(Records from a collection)
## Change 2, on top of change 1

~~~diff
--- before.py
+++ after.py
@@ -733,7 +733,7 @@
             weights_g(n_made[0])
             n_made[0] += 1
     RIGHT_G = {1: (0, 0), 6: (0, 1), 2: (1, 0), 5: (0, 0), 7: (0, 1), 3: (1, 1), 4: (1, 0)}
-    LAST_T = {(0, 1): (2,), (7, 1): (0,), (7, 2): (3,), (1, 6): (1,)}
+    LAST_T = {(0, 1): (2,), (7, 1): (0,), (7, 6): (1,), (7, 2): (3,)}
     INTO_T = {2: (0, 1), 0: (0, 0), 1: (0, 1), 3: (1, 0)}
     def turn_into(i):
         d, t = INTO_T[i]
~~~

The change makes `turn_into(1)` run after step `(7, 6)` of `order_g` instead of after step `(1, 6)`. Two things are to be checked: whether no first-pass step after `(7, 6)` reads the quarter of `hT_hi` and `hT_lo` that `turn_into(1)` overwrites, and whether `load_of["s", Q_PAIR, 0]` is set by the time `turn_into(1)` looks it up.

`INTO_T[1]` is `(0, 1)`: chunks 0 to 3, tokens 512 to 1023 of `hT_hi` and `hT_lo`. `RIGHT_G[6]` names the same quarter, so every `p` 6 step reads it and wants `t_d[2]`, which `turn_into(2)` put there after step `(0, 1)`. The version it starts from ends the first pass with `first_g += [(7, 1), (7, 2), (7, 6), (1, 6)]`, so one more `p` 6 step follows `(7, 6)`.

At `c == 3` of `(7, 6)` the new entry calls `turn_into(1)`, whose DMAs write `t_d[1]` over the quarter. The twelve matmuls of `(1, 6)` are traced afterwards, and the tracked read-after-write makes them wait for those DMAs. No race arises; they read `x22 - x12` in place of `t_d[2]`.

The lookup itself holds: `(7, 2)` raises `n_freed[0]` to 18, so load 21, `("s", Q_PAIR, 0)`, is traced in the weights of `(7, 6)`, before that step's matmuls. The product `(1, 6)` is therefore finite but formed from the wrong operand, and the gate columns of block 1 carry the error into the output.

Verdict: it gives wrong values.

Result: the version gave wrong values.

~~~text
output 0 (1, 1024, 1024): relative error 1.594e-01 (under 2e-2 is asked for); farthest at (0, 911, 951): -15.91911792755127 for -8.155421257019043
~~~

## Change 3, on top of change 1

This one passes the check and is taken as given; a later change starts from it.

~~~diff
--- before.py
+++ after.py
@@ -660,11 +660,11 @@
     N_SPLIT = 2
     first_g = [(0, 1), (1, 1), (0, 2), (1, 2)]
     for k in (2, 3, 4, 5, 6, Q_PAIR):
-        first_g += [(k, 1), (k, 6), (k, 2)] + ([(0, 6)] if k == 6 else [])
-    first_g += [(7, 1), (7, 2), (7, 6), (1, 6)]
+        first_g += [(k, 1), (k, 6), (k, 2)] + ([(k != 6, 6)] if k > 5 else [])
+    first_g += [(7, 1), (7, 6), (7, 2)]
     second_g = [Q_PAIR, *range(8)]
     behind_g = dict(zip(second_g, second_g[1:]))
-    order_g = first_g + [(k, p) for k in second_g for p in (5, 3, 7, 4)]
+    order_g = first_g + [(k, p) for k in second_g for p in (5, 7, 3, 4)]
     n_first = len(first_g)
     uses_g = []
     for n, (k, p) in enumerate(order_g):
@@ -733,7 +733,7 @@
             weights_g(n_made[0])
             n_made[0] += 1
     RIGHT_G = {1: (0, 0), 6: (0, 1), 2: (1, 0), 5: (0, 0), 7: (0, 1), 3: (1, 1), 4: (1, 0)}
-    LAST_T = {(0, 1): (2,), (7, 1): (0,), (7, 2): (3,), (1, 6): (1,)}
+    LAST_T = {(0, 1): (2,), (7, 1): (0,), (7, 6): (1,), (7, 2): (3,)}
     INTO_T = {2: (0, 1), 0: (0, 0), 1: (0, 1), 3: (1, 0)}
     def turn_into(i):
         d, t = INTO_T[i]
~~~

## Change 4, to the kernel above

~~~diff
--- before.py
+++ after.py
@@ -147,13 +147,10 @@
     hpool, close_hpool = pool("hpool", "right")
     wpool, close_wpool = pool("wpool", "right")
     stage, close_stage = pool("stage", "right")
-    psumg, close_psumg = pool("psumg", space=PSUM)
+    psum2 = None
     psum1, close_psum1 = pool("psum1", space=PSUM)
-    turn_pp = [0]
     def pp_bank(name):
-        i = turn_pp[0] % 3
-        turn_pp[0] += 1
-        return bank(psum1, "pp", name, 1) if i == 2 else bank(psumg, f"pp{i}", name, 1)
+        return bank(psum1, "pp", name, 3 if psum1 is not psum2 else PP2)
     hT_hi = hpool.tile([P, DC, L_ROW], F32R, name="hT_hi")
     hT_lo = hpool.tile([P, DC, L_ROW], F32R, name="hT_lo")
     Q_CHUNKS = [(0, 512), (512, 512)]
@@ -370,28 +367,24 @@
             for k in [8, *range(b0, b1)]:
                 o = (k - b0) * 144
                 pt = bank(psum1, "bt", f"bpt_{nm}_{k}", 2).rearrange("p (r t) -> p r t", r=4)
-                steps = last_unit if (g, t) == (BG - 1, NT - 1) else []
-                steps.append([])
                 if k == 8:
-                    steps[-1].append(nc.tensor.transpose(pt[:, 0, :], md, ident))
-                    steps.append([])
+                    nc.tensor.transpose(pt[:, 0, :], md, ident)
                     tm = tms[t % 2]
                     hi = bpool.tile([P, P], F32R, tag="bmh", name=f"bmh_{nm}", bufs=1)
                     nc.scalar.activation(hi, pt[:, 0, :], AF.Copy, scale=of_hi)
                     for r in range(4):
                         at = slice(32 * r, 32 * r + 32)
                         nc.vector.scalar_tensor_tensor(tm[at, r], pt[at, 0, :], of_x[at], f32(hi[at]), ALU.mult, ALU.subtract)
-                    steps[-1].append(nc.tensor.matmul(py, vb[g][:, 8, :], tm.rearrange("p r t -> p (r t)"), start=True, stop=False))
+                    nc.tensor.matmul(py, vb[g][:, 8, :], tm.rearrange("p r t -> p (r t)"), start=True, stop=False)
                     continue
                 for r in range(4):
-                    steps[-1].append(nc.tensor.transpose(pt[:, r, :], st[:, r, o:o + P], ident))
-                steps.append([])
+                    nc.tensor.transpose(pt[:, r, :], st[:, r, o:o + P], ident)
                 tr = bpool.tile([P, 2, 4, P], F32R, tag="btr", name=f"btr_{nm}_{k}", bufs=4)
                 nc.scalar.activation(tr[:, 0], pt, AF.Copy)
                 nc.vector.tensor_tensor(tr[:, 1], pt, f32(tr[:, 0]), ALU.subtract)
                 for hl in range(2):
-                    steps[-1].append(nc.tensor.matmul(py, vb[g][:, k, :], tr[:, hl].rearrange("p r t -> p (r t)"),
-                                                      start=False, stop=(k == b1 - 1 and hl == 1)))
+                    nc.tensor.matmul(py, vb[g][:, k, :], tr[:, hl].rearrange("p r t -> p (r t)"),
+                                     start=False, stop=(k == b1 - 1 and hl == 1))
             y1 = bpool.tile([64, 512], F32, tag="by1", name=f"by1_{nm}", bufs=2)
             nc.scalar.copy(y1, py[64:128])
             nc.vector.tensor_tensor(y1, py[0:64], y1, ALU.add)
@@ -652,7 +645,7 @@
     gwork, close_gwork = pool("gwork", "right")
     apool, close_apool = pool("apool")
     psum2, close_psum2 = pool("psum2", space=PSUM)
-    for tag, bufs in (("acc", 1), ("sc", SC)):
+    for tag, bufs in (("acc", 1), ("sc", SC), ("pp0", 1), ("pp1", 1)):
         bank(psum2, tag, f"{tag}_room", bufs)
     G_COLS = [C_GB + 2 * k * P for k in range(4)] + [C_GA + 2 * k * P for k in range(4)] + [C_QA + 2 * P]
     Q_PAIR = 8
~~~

## About this task
Would you please repeat exactly the lines above, starting at the line with "at = slice(32" and stopping at the line with "nc.vector.tensor_tensor(y1, py[0:64], y1, ALU.add)", both included?

## Task response
                         at = slice(32 * r, 32 * r + 32)
                         nc.vector.scalar_tensor_tensor(tm[at, r], pt[at, 0, :], of_x[at], f32(hi[at]), ALU.mult, ALU.subtract)
-                    steps[-1].append(nc.tensor.matmul(py, vb[g][:, 8, :], tm.rearrange("p r t -> p (r t)"), start=True, stop=False))
+                    nc.tensor.matmul(py, vb[g][:, 8, :], tm.rearrange("p r t -> p (r t)"), start=True, stop=False)
                     continue
                 for r in range(4):
-                    steps[-1].append(nc.tensor.transpose(pt[:, r, :], st[:, r, o:o + P], ident))
-                steps.append([])
+                    nc.tensor.transpose(pt[:, r, :], st[:, r, o:o + P], ident)
                 tr = bpool.tile([P, 2, 4, P], F32R, tag="btr", name=f"btr_{nm}_{k}", bufs=4)
                 nc.scalar.activation(tr[:, 0], pt, AF.Copy)
                 nc.vector.tensor_tensor(tr[:, 1], pt, f32(tr[:, 0]), ALU.subtract)
                 for hl in range(2):
-                    steps[-1].append(nc.tensor.matmul(py, vb[g][:, k, :], tr[:, hl].rearrange("p r t -> p (r t)"),
-                                                      start=False, stop=(k == b1 - 1 and hl == 1)))
+                    nc.tensor.matmul(py, vb[g][:, k, :], tr[:, hl].rearrange("p r t -> p (r t)"),
+                                     start=False, stop=(k == b1 - 1 and hl == 1))
             y1 = bpool.tile([64, 512], F32, tag="by1", name=f"by1_{nm}", bufs=2)
             nc.scalar.copy(y1, py[64:128])
             nc.vector.tensor_tensor(y1, py[0:64], y1, ALU.add)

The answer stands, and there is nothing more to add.